Problem details: Which lines of the data contain the string "should"? Copy every one of them.
──────── Extracted material
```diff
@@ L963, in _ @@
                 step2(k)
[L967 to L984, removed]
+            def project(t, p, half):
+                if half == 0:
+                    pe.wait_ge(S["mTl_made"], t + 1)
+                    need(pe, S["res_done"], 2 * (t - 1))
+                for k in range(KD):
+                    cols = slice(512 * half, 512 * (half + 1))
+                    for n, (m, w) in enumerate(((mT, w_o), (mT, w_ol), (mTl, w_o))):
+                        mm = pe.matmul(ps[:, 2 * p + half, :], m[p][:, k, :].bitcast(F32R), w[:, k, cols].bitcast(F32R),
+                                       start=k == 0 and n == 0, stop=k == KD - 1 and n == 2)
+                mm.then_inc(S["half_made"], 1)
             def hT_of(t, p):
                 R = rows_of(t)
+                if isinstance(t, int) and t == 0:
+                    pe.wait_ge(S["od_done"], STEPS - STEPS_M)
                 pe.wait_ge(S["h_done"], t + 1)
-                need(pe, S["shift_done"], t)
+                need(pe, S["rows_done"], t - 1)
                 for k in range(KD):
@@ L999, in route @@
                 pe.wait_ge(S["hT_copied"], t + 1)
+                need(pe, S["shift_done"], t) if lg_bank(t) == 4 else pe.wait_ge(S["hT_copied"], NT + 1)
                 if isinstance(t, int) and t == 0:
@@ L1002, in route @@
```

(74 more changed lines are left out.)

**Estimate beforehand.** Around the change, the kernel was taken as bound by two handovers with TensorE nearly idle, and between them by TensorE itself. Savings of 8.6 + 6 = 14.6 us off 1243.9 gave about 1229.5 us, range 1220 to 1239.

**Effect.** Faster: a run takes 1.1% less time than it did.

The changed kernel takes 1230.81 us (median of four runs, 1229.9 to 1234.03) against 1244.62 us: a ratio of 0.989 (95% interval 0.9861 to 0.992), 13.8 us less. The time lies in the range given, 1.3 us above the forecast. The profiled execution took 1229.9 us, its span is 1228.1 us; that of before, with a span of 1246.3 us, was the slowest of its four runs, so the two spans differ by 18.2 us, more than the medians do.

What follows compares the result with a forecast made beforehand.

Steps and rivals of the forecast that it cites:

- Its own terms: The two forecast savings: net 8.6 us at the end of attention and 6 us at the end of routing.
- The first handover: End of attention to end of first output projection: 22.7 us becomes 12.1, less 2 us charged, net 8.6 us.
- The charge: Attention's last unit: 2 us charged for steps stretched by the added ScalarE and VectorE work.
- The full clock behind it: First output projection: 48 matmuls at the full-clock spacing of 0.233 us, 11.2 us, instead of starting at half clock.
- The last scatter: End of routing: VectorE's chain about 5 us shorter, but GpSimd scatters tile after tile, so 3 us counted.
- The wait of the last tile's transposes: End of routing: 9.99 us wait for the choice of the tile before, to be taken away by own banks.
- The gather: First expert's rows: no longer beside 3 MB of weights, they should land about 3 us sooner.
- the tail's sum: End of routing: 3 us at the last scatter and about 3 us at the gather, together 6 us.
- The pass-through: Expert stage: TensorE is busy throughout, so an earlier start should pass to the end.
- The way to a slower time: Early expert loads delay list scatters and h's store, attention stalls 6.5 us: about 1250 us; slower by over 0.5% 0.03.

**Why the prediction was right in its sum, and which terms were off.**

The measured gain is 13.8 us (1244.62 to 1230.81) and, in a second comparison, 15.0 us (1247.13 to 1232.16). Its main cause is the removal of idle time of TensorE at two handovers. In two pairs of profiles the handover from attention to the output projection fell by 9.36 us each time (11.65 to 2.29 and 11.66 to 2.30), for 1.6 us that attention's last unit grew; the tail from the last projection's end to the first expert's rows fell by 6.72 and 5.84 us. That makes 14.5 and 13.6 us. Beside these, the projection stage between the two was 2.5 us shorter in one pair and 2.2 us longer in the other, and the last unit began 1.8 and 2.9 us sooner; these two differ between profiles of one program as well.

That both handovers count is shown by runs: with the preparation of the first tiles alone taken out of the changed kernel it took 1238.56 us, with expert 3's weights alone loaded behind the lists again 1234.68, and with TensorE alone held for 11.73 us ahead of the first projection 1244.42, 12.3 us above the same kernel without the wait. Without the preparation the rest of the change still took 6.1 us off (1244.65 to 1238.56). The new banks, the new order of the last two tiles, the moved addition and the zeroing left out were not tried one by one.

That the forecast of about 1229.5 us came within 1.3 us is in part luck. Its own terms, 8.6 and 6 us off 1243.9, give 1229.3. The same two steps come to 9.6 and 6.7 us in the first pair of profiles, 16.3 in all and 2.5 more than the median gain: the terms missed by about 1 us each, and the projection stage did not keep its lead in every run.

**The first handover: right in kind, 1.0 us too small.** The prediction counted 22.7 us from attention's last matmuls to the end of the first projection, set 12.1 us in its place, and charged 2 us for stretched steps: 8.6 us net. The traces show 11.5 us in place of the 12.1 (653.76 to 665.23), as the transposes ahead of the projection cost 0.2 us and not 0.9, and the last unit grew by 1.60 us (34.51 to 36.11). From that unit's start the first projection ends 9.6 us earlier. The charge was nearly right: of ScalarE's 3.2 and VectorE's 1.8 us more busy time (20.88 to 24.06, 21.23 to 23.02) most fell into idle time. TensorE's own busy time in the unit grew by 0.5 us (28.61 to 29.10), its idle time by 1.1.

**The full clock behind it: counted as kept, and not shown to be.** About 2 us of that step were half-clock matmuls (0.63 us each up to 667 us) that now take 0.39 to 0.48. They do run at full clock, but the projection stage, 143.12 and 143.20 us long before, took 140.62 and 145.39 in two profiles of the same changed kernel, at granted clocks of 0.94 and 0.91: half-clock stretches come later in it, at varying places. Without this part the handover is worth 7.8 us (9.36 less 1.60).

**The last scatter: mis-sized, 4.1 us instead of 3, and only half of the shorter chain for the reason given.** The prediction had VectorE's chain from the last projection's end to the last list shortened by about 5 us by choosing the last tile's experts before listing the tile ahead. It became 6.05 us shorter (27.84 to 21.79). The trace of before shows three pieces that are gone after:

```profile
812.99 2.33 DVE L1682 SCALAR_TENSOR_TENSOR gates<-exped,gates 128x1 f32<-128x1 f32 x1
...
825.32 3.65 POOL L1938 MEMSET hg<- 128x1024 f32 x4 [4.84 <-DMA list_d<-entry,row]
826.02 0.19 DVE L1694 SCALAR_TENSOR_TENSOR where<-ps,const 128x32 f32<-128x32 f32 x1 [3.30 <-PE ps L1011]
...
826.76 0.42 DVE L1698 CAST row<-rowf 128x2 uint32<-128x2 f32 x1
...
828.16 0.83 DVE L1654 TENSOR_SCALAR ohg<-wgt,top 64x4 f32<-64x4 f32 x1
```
────────────────
Solution to this problem:
- The gather: First expert's rows: no longer beside 3 MB of weights, they should land about 3 us sooner.
- The pass-through: Expert stage: TensorE is busy throughout, so an earlier start should pass to the end.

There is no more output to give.